Start of Block

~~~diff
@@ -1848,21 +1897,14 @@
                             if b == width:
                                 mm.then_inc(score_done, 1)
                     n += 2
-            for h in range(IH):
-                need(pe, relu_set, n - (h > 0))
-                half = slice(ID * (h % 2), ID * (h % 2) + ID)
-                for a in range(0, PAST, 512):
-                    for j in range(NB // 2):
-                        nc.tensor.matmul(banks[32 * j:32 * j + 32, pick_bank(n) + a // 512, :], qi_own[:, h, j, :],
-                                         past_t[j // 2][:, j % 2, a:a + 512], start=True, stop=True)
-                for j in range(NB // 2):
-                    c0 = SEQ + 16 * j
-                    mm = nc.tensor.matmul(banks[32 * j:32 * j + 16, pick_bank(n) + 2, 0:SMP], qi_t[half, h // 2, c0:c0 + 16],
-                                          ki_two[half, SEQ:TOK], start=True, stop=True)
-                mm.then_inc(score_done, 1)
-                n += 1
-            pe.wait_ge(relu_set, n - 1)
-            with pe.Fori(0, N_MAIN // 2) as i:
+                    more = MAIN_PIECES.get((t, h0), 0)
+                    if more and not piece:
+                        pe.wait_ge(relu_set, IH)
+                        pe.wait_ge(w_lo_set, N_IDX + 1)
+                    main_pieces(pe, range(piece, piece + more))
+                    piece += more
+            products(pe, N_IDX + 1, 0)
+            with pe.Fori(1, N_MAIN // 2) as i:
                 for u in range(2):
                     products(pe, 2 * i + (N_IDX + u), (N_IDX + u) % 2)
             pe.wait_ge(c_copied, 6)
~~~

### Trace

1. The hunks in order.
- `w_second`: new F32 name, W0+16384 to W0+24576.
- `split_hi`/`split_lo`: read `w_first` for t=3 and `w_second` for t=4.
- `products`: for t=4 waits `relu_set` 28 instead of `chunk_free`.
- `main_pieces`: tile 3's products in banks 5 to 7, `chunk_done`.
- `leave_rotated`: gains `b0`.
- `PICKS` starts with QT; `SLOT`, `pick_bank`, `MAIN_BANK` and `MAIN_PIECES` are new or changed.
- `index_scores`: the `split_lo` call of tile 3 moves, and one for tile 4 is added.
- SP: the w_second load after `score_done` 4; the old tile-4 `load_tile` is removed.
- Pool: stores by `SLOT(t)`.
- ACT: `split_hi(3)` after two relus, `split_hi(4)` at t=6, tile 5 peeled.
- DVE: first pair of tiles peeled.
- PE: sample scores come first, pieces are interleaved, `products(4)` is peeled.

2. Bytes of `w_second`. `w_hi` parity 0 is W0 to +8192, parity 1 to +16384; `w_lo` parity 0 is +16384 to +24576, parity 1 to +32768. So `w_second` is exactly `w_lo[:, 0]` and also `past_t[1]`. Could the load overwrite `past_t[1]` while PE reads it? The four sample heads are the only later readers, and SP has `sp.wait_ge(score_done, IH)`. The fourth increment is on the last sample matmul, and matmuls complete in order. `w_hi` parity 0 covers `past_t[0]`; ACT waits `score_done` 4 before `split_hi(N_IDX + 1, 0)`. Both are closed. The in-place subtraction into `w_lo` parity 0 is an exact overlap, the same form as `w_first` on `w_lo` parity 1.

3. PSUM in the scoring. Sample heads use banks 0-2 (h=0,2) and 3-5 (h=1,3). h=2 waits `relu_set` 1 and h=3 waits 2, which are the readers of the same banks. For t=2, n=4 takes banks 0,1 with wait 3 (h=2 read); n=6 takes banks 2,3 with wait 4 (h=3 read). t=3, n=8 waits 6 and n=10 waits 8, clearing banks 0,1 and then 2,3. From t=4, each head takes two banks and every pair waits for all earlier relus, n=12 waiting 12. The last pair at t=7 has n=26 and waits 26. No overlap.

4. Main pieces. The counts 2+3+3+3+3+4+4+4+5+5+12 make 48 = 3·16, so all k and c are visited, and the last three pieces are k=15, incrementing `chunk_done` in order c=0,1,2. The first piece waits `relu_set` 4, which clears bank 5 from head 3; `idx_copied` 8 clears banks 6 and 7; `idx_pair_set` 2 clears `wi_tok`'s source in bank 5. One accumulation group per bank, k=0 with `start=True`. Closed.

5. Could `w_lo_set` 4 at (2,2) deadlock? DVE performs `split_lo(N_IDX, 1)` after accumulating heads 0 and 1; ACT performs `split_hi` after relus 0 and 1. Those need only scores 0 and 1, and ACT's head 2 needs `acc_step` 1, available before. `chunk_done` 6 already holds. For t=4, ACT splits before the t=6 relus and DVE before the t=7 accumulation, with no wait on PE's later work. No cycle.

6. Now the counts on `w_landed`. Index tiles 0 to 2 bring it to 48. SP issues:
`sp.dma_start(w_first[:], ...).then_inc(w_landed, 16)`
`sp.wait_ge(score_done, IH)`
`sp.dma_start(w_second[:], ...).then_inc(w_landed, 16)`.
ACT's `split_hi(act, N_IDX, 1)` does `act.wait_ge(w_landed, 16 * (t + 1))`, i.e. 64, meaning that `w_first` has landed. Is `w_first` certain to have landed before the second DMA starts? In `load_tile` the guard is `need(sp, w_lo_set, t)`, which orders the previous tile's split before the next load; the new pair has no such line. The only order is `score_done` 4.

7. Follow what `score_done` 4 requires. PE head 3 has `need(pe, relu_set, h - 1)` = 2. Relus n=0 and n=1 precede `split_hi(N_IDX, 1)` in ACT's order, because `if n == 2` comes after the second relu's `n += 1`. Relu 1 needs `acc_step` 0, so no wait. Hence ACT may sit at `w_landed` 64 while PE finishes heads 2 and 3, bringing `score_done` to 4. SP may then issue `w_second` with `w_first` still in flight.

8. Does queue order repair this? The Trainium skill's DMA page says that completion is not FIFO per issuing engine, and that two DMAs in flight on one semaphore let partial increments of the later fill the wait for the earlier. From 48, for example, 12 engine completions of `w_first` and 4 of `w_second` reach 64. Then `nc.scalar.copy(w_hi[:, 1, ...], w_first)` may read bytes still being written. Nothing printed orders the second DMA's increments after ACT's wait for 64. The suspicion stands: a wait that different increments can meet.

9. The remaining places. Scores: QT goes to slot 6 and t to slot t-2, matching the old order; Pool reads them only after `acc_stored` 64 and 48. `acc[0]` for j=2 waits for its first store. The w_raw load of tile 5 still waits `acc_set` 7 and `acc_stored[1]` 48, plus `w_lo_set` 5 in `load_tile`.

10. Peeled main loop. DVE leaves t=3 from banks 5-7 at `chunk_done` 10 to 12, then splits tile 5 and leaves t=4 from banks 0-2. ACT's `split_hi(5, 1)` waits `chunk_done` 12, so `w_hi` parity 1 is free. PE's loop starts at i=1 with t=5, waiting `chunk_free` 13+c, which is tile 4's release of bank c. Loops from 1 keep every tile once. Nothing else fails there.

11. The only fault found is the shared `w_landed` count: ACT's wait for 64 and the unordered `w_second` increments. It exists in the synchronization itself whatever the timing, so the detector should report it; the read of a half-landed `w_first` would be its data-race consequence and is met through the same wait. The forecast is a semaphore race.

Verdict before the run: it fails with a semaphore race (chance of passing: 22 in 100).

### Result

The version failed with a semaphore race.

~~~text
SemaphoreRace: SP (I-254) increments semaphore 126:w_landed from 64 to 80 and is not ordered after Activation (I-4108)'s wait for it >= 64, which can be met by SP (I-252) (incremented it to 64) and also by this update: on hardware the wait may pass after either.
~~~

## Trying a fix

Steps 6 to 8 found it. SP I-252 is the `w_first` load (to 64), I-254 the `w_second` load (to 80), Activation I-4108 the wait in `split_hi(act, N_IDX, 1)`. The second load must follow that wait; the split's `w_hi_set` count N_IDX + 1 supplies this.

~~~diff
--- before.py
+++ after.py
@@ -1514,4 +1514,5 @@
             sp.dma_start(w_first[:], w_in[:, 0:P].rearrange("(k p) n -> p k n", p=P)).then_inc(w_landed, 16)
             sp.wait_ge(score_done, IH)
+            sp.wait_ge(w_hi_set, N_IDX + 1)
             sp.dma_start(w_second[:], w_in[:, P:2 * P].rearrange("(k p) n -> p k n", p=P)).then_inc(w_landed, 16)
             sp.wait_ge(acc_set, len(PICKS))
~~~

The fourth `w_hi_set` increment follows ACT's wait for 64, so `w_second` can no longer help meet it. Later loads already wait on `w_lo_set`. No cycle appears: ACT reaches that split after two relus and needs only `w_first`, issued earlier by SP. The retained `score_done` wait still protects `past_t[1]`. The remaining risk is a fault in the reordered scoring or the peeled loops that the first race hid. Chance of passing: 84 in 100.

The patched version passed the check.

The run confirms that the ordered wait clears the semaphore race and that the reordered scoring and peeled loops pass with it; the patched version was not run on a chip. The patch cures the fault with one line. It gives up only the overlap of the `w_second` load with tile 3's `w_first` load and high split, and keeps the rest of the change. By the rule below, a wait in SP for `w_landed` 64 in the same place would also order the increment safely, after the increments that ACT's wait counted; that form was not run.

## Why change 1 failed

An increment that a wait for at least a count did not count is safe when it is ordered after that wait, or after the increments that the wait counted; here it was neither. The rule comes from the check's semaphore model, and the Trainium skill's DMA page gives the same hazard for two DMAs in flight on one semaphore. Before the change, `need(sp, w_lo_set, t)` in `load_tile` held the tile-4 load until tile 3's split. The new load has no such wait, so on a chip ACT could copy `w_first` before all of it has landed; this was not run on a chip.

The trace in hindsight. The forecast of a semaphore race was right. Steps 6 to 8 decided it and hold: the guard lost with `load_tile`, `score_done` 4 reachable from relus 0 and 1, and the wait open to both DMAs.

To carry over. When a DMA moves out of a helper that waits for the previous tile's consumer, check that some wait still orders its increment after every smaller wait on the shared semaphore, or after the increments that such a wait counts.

End of Block

§ **Task statement**
Exactly the lines above from the one with "11. The only" to the one with "SemaphoreRace: SP (I-254)", both included, are to be quoted; leave the rest out.

§ **Solved exercise**
11. The only fault found is the shared `w_landed` count: ACT's wait for 64 and the unordered `w_second` increments. It exists in the synchronization itself whatever the timing, so the detector should report it; the read of a half-landed `w_first` would be its data-race consequence and is met through the same wait. The forecast is a semaphore race.

Verdict before the run: it fails with a semaphore race (chance of passing: 22 in 100).

### Result

The version failed with a semaphore race.

~~~text
SemaphoreRace: SP (I-254) increments semaphore 126:w_landed from 64 to 80 and is not ordered after Activation (I-4108)'s wait for it >= 64, which can be met by SP (I-252) (incremented it to 64) and also by this update: on hardware the wait may pass after either.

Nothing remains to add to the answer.